>>

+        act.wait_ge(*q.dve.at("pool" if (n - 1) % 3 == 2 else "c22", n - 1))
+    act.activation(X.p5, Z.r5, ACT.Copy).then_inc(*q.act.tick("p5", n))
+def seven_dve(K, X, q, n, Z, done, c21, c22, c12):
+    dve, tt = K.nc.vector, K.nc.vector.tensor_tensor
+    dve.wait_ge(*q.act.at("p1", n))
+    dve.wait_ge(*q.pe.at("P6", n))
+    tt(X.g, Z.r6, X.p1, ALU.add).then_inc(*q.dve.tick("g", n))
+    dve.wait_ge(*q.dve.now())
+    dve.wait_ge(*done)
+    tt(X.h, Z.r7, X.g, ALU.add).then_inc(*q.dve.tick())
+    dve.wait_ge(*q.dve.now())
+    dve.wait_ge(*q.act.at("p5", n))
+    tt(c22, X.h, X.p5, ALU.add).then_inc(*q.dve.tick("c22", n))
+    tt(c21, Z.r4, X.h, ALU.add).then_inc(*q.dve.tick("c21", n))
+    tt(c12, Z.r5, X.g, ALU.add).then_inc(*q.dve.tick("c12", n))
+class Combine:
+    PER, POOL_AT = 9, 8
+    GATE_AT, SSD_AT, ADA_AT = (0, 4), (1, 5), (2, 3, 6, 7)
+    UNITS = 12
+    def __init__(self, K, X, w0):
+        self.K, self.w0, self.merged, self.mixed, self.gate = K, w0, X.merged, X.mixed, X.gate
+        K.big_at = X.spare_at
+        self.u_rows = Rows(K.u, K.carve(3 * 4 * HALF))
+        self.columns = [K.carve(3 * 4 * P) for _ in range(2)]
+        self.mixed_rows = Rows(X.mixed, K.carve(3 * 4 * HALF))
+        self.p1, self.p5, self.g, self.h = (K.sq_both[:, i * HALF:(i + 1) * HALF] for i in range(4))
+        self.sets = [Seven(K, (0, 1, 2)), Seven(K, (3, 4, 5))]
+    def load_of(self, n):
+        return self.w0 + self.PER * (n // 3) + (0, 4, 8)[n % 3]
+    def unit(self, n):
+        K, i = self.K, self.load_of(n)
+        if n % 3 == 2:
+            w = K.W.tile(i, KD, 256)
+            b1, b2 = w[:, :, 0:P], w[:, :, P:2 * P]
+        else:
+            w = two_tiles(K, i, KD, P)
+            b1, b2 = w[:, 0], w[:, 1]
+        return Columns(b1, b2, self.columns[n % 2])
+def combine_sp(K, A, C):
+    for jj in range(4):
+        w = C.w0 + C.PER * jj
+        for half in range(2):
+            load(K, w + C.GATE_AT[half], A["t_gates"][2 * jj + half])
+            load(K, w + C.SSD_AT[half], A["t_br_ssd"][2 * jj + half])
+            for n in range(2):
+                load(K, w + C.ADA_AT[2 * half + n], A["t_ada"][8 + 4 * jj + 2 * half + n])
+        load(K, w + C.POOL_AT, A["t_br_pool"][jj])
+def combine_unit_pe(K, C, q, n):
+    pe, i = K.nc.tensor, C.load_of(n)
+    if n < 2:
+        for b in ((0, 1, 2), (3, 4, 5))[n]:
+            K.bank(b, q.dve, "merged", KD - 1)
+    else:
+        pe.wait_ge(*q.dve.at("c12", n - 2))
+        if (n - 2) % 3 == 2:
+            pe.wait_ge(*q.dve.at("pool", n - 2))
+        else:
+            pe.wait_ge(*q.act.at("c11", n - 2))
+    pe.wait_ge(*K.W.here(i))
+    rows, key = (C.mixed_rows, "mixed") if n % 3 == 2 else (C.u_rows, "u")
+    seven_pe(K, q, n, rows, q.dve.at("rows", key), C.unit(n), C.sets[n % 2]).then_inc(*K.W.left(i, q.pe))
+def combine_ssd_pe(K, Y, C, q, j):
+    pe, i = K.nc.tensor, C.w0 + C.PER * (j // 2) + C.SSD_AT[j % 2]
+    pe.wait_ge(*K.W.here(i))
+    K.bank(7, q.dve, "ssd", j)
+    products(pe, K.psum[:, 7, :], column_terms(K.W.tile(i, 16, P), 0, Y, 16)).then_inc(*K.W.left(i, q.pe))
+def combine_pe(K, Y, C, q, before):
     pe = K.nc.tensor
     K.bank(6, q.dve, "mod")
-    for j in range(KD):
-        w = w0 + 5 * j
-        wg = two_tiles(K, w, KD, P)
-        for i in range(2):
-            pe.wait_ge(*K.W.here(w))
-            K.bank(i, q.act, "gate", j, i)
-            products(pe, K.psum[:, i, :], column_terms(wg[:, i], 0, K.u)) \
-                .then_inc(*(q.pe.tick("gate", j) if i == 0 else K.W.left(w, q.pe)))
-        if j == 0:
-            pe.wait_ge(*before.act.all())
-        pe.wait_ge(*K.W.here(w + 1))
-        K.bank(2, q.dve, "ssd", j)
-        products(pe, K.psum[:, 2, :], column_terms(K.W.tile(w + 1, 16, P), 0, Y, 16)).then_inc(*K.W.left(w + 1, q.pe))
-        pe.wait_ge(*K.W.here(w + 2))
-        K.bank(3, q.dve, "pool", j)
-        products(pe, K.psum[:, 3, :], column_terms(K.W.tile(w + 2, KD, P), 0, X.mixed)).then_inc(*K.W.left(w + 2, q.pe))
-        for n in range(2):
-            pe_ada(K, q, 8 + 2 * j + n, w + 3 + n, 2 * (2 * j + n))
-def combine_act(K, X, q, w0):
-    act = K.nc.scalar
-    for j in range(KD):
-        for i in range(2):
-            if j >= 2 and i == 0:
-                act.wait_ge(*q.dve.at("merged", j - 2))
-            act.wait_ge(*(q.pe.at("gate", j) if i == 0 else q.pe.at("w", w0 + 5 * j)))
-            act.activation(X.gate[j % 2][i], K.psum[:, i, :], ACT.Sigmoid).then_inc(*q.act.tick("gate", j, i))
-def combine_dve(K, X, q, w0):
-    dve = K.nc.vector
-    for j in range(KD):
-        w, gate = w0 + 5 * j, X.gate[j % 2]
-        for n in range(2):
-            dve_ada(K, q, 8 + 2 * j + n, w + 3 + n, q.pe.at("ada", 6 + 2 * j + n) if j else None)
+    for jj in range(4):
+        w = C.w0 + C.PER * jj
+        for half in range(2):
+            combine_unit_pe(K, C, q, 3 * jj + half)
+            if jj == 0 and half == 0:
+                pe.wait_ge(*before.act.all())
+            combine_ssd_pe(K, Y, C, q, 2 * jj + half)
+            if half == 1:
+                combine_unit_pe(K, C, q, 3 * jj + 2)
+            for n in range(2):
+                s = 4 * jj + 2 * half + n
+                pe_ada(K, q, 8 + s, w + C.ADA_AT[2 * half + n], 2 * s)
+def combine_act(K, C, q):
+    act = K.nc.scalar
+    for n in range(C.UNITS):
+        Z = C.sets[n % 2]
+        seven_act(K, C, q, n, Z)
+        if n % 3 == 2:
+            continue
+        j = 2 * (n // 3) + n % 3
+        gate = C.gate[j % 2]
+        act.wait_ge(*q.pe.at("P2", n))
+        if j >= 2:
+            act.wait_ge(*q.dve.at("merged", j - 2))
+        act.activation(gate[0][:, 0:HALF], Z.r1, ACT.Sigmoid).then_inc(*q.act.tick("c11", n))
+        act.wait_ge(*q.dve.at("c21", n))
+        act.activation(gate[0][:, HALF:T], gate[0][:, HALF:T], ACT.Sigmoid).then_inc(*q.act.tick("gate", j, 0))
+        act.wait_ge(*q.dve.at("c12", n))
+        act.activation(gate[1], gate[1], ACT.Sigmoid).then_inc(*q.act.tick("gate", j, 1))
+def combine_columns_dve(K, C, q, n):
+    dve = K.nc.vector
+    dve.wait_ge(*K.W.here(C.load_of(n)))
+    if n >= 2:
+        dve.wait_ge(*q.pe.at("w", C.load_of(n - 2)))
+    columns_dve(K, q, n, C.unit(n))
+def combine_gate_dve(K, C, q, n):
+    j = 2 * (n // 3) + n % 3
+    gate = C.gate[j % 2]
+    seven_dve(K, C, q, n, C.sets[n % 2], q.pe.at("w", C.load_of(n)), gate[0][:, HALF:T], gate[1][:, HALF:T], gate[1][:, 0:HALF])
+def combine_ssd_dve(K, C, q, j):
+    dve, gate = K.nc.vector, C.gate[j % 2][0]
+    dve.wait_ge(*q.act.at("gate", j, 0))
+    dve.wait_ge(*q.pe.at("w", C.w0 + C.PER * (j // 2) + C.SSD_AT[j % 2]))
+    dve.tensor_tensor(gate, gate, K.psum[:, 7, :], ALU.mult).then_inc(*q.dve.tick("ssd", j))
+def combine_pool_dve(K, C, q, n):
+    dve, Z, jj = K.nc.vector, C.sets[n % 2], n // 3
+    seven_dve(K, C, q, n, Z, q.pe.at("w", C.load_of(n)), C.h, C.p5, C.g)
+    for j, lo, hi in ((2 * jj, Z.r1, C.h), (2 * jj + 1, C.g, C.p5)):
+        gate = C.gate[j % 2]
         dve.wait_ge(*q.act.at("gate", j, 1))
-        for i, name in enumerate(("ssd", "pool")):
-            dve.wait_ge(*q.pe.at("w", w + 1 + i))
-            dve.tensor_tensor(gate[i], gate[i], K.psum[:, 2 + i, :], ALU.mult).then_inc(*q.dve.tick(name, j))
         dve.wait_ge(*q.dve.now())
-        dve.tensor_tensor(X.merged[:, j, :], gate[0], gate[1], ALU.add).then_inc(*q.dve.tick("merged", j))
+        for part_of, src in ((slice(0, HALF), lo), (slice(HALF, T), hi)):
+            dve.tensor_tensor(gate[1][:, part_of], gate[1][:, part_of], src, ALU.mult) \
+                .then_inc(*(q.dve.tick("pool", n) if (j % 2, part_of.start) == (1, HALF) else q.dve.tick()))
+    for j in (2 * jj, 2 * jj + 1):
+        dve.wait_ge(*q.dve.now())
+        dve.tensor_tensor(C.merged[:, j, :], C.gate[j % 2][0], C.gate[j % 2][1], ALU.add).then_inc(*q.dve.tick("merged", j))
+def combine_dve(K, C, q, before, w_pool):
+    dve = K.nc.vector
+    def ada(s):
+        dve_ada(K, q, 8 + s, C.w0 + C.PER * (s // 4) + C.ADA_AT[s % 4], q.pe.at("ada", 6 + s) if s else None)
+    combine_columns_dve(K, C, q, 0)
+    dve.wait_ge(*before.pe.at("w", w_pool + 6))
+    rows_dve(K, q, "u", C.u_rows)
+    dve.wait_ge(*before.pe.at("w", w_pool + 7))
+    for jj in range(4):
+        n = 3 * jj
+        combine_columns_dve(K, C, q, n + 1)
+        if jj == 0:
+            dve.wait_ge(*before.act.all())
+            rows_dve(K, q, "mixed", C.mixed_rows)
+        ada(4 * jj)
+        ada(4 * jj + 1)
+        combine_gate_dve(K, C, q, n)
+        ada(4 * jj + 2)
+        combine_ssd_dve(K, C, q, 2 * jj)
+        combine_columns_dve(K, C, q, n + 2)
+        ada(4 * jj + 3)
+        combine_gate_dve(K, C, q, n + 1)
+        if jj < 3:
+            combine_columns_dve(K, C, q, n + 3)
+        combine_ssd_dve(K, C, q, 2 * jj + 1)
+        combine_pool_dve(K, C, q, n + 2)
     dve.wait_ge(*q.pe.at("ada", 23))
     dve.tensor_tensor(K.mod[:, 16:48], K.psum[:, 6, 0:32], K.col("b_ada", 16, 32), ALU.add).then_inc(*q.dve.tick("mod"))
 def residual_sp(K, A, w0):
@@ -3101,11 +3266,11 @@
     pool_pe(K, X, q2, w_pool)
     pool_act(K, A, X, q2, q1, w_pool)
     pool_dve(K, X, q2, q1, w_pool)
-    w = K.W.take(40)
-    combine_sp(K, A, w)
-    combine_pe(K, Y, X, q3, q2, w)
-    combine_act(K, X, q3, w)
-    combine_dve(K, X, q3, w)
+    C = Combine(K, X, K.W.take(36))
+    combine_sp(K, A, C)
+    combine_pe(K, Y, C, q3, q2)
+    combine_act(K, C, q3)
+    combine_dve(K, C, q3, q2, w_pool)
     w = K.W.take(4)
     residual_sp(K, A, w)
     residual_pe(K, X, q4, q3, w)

<<

**Task directions:**
Bring together every line in the entries that holds the string "take".

**Result below:**
-    w = K.W.take(40)
+    C = Combine(K, X, K.W.take(36))
     w = K.W.take(4)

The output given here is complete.